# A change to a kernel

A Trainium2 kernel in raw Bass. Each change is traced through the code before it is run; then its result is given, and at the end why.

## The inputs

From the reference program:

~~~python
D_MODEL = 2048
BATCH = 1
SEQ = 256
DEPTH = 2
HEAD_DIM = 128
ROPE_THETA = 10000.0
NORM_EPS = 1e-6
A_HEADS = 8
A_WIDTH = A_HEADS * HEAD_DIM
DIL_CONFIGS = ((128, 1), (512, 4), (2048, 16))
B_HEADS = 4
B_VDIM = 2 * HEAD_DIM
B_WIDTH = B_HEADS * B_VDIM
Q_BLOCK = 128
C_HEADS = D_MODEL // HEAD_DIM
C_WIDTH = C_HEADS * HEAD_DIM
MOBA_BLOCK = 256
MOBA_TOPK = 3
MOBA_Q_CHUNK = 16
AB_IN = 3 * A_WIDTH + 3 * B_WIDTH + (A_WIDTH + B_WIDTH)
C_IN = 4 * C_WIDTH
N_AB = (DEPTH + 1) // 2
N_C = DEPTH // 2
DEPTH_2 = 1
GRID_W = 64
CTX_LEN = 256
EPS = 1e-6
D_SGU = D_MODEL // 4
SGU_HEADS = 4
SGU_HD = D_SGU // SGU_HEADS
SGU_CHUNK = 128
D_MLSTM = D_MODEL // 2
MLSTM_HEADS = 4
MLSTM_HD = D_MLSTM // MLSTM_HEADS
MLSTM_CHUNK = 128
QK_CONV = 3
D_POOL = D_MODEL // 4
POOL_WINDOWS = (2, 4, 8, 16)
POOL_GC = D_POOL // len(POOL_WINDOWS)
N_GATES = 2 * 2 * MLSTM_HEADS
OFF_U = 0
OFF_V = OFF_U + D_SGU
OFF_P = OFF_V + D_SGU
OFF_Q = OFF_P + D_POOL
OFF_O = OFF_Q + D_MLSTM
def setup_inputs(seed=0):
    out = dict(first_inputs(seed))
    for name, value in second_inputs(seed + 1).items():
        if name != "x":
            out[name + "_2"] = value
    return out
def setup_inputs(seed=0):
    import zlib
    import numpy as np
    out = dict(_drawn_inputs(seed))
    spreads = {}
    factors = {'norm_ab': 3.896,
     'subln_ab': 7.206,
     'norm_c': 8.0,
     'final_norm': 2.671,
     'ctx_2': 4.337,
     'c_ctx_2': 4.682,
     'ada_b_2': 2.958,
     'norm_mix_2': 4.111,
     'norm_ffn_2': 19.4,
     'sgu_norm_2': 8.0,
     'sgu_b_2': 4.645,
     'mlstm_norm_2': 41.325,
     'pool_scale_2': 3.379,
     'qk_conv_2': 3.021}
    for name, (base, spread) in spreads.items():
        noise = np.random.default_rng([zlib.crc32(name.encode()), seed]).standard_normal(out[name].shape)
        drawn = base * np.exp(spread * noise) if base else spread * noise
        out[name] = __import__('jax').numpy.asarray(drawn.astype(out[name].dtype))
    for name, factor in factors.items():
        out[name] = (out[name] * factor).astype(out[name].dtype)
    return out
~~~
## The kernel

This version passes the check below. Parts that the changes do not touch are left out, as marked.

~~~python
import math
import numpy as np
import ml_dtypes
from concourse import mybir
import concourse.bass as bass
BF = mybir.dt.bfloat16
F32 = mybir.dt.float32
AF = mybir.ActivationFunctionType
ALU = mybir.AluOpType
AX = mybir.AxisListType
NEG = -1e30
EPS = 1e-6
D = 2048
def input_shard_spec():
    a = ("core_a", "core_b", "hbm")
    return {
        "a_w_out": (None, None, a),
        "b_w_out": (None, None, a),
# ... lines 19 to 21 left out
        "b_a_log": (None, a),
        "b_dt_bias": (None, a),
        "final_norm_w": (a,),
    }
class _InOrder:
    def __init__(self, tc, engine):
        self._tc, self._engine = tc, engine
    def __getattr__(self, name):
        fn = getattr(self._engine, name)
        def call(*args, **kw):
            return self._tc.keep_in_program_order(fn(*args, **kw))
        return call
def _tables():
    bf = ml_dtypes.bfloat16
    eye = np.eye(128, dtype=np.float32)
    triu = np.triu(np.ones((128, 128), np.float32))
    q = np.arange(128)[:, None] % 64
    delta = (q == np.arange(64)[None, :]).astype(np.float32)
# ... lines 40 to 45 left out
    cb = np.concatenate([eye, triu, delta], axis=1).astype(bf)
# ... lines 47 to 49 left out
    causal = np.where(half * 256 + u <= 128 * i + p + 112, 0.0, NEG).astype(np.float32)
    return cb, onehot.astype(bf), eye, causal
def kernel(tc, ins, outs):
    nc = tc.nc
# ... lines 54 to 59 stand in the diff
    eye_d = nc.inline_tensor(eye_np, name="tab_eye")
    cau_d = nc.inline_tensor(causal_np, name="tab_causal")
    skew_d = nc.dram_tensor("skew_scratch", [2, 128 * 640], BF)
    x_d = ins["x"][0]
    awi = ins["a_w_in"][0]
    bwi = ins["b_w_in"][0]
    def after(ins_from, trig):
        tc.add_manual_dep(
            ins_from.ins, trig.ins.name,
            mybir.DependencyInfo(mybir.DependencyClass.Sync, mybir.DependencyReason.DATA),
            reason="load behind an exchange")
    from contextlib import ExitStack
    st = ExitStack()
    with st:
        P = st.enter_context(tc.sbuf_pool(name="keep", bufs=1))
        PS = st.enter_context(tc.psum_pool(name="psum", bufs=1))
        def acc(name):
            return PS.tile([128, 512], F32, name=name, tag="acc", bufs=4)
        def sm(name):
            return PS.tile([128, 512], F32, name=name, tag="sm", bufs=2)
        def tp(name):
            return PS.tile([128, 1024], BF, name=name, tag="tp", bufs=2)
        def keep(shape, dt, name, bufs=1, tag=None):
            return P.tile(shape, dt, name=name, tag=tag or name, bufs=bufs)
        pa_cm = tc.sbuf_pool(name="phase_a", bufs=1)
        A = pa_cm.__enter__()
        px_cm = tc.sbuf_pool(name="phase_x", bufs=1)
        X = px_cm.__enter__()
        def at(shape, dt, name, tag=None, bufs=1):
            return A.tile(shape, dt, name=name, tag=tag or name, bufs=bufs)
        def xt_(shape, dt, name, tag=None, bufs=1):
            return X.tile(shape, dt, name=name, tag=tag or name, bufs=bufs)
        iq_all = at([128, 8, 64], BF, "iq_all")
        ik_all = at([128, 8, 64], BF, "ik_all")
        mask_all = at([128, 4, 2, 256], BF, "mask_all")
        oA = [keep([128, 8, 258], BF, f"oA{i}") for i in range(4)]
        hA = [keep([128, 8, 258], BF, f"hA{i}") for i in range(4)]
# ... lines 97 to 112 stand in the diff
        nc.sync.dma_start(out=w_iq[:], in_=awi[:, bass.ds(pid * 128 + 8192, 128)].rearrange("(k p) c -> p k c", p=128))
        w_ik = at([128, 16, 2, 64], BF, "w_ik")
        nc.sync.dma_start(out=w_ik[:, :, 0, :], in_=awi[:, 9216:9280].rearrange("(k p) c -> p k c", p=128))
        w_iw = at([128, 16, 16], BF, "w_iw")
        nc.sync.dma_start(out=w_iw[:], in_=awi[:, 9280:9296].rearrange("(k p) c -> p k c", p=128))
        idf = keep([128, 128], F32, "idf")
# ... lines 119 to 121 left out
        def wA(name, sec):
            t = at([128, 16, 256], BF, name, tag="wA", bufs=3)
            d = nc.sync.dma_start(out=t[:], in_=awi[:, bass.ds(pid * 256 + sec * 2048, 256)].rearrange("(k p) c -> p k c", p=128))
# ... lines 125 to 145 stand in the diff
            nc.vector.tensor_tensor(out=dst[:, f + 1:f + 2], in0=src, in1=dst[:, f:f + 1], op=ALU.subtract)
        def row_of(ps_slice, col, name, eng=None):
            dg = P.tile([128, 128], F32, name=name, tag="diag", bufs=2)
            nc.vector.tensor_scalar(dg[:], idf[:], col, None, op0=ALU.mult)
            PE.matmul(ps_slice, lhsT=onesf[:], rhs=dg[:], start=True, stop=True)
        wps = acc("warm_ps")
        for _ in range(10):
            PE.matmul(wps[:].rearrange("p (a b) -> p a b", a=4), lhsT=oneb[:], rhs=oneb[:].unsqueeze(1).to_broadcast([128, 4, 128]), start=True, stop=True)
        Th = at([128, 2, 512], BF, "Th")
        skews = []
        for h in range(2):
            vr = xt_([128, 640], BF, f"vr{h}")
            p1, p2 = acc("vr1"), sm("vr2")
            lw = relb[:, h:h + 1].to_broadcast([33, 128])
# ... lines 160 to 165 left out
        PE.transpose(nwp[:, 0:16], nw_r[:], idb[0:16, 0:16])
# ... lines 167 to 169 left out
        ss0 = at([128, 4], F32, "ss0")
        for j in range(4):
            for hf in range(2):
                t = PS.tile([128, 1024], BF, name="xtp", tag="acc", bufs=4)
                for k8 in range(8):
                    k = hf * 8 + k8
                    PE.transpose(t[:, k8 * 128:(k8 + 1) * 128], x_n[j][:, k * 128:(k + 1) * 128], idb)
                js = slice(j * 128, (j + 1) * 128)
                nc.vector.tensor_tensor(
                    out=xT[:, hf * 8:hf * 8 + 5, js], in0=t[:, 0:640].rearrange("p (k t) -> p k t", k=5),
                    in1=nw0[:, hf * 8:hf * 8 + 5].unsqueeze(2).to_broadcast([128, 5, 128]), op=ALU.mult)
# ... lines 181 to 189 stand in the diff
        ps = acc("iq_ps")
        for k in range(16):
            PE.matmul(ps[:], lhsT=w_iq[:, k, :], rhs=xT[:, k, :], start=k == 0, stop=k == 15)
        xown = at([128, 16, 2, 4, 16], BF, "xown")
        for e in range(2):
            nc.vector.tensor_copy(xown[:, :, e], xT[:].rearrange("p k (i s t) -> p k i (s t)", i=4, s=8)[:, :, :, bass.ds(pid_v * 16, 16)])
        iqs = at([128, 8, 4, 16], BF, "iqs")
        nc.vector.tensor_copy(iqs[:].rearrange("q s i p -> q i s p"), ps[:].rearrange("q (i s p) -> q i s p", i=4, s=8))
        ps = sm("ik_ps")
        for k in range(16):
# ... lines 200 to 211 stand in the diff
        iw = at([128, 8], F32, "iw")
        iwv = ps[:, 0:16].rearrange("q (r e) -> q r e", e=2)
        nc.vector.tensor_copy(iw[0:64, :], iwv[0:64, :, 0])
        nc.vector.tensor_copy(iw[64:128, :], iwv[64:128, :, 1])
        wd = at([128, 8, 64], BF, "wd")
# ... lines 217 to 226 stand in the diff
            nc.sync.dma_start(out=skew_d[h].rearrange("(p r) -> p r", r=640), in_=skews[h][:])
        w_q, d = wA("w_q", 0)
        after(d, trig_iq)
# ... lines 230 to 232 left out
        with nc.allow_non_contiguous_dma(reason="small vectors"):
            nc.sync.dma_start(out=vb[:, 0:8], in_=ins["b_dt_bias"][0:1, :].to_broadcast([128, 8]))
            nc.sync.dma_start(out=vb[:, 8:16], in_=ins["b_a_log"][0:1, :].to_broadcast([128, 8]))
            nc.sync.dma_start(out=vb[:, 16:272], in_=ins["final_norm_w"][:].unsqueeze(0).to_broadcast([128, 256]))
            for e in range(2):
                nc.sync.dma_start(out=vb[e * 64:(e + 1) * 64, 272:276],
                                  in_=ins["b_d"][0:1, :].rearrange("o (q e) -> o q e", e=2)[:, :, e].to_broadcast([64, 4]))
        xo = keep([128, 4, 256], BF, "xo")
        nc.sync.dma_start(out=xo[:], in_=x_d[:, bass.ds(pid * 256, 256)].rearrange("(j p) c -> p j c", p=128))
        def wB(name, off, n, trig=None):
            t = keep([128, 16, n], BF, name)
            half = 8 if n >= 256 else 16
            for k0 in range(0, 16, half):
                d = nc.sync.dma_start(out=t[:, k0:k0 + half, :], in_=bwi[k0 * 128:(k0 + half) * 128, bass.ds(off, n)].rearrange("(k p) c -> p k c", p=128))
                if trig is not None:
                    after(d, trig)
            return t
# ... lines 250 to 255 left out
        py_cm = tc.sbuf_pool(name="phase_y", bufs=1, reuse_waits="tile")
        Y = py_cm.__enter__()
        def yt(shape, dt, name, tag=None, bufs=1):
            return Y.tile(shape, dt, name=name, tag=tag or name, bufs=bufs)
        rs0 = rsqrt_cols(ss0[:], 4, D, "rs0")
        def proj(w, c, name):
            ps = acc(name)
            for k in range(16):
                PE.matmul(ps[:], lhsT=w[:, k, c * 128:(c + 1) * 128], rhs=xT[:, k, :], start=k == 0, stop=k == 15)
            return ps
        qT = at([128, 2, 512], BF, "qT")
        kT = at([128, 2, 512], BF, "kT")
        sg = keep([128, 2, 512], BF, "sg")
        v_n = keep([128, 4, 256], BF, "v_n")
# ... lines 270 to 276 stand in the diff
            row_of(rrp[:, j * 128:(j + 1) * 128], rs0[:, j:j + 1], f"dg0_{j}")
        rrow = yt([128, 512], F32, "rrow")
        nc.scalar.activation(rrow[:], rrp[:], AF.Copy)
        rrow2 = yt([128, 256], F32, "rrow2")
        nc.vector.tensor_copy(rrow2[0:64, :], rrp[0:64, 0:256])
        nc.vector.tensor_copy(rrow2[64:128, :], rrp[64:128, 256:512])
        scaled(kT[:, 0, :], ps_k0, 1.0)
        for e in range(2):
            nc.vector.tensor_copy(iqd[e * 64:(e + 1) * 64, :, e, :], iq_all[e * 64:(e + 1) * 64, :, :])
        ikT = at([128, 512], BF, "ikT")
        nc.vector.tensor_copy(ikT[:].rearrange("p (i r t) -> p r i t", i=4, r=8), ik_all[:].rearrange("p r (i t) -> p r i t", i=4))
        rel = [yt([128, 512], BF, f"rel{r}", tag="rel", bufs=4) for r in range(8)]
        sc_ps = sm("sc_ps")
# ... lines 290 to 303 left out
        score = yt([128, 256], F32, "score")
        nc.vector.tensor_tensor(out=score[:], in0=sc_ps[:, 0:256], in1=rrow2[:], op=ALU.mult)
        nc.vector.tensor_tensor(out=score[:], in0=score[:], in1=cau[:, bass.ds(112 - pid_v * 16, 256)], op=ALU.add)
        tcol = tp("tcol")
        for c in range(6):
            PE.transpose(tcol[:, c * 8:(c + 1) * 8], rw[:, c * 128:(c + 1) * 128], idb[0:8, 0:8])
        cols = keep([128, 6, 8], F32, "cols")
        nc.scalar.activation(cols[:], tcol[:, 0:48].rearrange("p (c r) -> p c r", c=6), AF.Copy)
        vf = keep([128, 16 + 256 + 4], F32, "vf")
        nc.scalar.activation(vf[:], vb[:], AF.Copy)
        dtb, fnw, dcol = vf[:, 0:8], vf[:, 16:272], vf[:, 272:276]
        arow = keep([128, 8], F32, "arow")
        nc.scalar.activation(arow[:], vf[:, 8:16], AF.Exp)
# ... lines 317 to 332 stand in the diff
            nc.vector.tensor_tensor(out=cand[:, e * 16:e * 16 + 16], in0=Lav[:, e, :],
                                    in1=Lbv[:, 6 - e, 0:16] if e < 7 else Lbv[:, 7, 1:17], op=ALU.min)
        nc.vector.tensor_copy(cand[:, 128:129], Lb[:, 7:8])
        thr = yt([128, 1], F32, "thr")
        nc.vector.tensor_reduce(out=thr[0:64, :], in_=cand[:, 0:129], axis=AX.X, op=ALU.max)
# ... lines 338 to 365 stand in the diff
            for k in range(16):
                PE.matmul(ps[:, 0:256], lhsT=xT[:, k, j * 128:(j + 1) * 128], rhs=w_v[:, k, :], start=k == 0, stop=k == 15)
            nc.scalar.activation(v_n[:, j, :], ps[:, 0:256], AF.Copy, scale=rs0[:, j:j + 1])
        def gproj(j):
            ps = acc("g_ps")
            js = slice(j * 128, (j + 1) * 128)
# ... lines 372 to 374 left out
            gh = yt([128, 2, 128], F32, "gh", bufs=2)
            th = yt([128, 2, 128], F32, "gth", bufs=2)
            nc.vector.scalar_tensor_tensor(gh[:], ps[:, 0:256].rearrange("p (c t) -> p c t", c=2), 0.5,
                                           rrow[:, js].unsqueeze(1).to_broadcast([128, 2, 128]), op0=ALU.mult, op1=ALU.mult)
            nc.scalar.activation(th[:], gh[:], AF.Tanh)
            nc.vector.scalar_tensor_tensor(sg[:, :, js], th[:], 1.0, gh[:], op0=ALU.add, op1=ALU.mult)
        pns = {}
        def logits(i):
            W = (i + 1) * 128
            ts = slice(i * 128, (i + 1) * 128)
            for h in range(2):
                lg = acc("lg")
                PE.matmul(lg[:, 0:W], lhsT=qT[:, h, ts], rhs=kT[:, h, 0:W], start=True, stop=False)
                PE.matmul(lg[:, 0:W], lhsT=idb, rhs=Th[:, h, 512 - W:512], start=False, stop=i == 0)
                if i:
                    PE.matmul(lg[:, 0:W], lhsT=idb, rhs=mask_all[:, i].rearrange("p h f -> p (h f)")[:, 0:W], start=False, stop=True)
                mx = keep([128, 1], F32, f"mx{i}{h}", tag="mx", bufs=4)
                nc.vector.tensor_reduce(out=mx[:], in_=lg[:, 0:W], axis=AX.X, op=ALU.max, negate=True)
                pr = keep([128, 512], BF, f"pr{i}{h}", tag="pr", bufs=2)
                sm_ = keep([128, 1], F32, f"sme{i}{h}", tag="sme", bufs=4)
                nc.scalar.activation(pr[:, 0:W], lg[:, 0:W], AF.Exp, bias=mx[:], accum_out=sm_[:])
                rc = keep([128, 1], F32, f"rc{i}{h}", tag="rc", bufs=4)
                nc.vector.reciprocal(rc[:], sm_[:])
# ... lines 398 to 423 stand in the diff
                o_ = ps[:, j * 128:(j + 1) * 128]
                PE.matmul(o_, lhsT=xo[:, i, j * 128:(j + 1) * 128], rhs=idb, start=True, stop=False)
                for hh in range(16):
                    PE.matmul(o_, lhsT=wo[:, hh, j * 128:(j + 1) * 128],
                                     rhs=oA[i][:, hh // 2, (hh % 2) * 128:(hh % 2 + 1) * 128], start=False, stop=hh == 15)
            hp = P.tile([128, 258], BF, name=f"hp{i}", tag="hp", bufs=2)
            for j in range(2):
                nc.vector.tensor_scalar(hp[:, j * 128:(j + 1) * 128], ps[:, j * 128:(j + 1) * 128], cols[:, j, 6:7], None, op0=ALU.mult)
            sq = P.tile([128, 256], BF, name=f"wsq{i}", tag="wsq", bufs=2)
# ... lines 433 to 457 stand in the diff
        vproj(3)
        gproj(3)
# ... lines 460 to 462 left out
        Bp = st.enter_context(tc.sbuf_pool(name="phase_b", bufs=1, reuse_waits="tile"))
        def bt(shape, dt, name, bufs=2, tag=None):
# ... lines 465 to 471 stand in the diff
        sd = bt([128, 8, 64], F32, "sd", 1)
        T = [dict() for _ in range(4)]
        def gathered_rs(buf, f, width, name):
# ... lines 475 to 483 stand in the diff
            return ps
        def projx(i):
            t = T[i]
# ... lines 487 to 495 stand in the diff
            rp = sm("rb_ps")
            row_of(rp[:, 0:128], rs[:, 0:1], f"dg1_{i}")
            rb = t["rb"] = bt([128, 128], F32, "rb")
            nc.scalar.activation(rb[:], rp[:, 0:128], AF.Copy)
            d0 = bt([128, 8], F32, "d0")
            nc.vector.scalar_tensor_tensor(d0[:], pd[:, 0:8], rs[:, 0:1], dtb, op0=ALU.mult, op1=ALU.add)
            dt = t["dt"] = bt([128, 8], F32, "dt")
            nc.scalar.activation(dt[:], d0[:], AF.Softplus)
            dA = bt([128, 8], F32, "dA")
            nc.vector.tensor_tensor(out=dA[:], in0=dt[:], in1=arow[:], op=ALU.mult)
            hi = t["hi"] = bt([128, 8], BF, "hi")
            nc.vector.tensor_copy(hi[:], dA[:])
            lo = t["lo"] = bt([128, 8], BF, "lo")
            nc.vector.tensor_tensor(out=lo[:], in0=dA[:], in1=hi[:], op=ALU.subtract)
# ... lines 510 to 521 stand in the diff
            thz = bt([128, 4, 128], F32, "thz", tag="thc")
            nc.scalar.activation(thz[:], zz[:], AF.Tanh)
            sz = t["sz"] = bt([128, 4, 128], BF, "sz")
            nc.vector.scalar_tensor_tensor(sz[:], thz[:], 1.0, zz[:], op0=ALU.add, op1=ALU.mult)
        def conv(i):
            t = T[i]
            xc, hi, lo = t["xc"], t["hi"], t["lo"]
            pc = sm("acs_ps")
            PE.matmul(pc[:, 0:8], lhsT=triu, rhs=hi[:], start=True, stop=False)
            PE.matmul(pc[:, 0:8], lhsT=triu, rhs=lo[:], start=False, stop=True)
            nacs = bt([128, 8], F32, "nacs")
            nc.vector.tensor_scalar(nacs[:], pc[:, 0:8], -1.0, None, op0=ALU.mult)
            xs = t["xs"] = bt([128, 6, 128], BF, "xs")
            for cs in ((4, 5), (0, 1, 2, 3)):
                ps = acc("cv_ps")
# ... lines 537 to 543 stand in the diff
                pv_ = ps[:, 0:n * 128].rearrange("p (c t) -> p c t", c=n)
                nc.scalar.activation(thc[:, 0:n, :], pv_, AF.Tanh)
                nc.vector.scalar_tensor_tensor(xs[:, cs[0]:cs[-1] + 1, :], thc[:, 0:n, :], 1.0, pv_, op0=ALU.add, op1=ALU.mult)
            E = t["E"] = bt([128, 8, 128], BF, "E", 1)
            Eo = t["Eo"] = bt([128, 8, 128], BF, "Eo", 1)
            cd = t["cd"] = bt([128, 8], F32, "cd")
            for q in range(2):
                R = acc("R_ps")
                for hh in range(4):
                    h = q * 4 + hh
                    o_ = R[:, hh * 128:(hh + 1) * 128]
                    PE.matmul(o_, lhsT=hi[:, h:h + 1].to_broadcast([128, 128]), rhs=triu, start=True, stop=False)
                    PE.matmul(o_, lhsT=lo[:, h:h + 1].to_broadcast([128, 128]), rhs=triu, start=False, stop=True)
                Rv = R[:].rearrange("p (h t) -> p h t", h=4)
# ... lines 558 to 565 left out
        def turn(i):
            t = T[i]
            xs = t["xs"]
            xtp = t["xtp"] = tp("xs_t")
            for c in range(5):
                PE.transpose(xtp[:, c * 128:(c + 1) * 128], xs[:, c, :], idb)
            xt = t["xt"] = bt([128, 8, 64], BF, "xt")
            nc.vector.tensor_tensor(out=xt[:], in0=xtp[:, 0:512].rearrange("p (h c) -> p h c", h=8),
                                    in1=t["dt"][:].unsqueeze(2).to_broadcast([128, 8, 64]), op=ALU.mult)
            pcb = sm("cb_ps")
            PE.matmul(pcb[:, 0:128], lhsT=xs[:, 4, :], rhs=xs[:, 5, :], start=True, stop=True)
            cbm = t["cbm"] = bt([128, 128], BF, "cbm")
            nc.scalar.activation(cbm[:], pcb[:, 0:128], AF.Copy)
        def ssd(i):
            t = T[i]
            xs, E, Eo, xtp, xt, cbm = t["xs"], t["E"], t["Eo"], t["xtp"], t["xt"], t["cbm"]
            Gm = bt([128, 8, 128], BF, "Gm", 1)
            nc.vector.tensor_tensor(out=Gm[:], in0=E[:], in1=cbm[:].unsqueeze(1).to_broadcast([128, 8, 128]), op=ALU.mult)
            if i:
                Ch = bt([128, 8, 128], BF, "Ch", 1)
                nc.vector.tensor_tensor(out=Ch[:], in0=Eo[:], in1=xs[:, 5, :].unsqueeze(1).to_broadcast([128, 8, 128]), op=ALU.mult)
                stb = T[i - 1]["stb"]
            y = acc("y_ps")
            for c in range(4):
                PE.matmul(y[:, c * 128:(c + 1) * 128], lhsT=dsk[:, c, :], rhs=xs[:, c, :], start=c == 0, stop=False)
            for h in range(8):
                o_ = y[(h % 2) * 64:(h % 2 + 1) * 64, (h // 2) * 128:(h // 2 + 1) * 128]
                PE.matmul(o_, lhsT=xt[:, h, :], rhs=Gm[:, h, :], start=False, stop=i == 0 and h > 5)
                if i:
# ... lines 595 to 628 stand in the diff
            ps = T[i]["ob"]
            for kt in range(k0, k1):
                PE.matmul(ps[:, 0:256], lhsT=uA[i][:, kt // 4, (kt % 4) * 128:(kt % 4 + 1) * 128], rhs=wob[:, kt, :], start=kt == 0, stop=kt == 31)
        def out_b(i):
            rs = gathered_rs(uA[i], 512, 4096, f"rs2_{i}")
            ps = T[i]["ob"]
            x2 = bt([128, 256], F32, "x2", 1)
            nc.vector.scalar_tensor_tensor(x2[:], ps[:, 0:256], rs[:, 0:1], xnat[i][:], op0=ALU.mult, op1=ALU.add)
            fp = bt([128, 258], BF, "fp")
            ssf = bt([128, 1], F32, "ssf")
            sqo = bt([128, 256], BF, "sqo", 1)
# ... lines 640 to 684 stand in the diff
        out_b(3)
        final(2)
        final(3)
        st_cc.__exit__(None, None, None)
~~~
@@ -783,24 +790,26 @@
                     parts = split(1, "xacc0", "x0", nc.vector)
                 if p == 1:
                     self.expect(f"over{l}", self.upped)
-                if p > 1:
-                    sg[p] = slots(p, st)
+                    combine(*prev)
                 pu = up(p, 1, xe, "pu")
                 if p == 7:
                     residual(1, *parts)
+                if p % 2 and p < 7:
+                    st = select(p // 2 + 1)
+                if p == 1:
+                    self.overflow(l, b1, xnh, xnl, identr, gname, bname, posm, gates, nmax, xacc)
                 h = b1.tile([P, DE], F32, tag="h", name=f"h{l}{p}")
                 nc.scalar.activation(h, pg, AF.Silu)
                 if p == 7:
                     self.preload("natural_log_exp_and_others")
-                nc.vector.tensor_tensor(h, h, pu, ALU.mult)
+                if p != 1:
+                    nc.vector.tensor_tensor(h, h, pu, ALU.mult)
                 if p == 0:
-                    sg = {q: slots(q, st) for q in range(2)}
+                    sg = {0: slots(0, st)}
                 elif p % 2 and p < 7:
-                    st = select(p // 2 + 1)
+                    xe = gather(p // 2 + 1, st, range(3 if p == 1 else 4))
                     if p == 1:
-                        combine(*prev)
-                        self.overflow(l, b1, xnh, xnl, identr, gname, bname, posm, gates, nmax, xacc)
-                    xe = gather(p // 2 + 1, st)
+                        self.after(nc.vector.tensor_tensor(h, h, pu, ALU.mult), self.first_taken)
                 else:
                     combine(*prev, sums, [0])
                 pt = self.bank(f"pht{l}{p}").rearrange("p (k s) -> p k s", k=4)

## Work request
Each line of the material with the word "after" in it should be listed.

## Answer
    def after(ins_from, trig):
        after(d, trig_iq)
                    after(d, trig)
+                        self.after(nc.vector.tensor_tensor(h, h, pu, ALU.mult), self.first_taken)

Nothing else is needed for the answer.